• WORK REQUIRED: Using the records below, find every line that includes "reader" and copy it.

--------

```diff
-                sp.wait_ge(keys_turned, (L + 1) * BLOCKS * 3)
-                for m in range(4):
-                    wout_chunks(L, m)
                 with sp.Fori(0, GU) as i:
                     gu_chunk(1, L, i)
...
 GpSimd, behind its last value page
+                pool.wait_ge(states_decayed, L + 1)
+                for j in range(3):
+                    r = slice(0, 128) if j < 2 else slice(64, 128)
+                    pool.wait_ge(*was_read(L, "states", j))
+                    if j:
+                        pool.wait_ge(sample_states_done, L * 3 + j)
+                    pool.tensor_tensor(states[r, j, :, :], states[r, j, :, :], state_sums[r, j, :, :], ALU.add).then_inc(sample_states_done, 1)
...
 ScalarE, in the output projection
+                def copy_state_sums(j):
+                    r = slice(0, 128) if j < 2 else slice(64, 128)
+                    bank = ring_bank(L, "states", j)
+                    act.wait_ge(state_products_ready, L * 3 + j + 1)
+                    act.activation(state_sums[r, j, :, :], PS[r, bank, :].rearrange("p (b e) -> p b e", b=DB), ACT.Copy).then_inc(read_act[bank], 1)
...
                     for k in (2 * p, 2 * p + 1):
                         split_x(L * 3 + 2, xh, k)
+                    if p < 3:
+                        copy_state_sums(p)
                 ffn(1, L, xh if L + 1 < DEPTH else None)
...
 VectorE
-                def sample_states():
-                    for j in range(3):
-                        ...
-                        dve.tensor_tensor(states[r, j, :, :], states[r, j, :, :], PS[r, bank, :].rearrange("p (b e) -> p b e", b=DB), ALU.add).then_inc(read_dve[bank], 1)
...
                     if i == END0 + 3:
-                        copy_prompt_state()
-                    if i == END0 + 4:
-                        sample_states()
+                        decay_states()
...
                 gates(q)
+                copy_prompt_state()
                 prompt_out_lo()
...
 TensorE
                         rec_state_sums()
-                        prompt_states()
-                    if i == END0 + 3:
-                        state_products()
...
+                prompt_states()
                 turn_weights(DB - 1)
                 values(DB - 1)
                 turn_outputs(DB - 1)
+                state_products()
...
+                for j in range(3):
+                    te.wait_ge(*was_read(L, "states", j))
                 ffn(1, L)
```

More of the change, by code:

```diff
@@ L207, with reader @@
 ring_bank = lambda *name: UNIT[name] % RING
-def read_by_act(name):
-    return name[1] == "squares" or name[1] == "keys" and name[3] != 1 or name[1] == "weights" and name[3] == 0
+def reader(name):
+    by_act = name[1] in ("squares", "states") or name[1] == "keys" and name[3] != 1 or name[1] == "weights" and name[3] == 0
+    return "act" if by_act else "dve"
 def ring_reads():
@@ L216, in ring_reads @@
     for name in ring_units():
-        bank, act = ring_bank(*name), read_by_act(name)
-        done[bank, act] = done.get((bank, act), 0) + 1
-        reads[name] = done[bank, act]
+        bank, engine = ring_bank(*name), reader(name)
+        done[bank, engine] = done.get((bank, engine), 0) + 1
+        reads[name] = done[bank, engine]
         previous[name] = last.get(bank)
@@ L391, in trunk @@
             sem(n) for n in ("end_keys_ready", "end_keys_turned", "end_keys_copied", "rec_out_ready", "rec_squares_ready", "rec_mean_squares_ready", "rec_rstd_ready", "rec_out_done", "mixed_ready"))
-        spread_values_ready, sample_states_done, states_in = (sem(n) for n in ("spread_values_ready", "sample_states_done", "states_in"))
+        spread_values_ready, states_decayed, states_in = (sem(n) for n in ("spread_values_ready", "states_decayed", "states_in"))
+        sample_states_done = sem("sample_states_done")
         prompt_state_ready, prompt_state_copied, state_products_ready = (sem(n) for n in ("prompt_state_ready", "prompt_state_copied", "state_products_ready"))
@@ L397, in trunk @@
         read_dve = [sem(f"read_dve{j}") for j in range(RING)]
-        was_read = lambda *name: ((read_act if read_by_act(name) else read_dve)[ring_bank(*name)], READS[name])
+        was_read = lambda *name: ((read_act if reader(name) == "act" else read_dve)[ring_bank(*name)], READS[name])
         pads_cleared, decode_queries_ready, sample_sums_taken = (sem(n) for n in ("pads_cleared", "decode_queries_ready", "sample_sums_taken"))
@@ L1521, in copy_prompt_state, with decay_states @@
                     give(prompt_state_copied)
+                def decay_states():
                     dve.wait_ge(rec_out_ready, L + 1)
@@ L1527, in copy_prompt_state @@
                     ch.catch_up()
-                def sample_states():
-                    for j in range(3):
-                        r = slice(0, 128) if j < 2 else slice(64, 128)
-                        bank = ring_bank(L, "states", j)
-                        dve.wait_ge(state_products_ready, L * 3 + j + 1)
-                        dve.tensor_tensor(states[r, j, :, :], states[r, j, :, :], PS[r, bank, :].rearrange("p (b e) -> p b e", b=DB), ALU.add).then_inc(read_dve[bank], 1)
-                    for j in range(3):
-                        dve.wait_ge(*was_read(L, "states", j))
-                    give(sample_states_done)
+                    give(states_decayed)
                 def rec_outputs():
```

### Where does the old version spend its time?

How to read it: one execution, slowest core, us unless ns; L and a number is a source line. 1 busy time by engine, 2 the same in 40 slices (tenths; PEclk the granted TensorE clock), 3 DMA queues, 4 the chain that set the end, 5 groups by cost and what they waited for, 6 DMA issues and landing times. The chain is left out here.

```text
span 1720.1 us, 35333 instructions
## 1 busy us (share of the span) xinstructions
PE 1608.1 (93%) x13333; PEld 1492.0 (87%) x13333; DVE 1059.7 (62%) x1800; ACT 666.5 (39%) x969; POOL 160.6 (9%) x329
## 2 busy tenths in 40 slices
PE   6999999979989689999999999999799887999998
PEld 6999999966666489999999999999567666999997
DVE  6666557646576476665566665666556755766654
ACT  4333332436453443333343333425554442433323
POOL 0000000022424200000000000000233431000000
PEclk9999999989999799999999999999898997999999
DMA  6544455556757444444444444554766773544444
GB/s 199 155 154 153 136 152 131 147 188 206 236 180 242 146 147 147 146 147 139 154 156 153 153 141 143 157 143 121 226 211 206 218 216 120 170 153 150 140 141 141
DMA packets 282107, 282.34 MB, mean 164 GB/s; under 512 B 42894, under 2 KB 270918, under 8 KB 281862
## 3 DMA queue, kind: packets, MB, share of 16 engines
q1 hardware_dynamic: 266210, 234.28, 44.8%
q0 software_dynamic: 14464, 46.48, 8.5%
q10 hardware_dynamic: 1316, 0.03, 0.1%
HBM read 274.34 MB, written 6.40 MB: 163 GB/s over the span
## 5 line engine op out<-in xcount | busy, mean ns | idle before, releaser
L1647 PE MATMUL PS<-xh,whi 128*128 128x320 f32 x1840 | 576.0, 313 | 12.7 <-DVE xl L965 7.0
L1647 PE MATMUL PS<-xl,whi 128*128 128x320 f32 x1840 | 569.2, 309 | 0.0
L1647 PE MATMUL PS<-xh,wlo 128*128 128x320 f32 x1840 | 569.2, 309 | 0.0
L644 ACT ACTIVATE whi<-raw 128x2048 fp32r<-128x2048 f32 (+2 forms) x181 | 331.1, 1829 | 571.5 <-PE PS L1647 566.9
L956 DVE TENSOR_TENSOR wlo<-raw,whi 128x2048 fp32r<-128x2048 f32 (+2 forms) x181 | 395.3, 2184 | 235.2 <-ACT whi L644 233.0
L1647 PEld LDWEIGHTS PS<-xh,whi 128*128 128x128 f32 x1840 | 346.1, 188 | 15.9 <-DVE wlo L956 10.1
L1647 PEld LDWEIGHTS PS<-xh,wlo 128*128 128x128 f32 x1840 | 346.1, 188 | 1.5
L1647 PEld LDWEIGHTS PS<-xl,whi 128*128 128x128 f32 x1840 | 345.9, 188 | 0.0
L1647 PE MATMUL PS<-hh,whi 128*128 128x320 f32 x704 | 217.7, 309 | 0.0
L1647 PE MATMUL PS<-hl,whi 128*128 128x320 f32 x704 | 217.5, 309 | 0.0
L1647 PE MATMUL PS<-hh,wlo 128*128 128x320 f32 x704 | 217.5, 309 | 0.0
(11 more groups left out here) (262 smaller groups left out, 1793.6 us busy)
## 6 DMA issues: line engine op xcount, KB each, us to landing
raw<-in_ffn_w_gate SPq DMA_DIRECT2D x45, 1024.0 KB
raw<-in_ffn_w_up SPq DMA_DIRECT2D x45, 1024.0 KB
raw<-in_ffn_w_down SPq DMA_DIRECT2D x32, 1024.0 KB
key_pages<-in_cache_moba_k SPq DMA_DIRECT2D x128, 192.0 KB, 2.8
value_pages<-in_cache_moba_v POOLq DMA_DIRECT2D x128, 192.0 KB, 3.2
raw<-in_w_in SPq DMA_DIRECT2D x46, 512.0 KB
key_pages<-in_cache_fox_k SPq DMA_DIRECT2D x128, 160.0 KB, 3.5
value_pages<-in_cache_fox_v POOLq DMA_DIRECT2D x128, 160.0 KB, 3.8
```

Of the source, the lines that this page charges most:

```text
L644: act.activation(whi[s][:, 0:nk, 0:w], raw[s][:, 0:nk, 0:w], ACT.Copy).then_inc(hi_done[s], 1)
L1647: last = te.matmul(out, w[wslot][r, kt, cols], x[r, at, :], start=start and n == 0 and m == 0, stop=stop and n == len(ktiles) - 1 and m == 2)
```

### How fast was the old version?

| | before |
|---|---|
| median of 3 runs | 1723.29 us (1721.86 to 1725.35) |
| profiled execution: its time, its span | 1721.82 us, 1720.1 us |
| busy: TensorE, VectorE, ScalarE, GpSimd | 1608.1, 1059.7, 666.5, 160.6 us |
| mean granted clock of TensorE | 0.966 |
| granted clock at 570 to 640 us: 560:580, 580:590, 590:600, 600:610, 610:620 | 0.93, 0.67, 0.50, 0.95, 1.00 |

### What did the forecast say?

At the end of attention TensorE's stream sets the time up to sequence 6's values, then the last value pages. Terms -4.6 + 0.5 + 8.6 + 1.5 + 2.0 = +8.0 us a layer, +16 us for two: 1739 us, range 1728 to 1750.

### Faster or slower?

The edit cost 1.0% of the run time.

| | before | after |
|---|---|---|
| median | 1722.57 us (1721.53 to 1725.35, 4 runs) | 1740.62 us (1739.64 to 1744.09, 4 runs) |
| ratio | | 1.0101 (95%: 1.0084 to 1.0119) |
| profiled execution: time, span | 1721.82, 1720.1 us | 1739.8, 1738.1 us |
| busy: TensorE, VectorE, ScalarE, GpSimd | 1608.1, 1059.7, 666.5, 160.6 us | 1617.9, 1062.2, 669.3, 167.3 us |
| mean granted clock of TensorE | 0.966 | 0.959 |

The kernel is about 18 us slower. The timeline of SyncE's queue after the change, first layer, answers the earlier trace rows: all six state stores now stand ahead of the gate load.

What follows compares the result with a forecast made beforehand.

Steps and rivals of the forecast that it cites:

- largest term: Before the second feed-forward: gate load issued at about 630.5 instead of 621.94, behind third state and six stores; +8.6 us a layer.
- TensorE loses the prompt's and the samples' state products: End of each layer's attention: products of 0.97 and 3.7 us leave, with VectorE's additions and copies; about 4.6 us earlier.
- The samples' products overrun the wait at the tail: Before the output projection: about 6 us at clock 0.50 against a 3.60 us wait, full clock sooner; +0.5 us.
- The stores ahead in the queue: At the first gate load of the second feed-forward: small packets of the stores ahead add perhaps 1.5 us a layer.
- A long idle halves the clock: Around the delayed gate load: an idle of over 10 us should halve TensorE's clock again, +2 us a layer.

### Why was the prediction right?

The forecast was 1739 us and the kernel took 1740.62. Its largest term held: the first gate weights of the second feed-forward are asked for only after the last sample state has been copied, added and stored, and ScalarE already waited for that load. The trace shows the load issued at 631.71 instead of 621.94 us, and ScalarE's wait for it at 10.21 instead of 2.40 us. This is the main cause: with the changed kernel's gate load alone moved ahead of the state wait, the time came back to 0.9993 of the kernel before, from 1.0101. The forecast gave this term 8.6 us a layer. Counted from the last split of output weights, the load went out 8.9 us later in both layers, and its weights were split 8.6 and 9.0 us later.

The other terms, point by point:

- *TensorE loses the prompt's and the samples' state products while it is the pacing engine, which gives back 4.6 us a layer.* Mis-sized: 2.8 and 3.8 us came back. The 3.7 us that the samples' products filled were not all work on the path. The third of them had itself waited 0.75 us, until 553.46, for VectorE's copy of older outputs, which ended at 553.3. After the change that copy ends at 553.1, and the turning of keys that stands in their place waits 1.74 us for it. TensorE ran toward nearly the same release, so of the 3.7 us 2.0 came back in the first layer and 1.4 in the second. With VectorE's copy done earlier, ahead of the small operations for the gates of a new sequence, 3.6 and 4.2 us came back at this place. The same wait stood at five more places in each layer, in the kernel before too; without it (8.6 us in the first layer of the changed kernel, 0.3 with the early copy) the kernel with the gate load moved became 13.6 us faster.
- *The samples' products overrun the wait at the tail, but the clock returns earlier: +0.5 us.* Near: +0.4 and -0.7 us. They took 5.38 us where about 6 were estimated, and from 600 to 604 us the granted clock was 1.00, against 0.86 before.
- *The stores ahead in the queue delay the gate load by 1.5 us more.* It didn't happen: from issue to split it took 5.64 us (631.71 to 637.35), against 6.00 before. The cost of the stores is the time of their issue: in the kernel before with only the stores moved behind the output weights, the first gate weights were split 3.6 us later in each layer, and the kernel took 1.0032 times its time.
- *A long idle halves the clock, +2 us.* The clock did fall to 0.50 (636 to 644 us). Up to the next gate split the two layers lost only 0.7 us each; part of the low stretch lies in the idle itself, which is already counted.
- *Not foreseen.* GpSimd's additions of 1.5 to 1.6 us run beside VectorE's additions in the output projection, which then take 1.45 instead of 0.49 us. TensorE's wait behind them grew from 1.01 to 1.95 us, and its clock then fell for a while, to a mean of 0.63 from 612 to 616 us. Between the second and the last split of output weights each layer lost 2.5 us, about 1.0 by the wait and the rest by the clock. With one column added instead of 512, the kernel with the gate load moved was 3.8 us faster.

--------

• REPLY TO THE EXERCISE:
@@ L207, with reader @@
+def reader(name):
+        bank, engine = ring_bank(*name), reader(name)
+        was_read = lambda *name: ((read_act if reader(name) == "act" else read_dve)[ring_bank(*name)], READS[name])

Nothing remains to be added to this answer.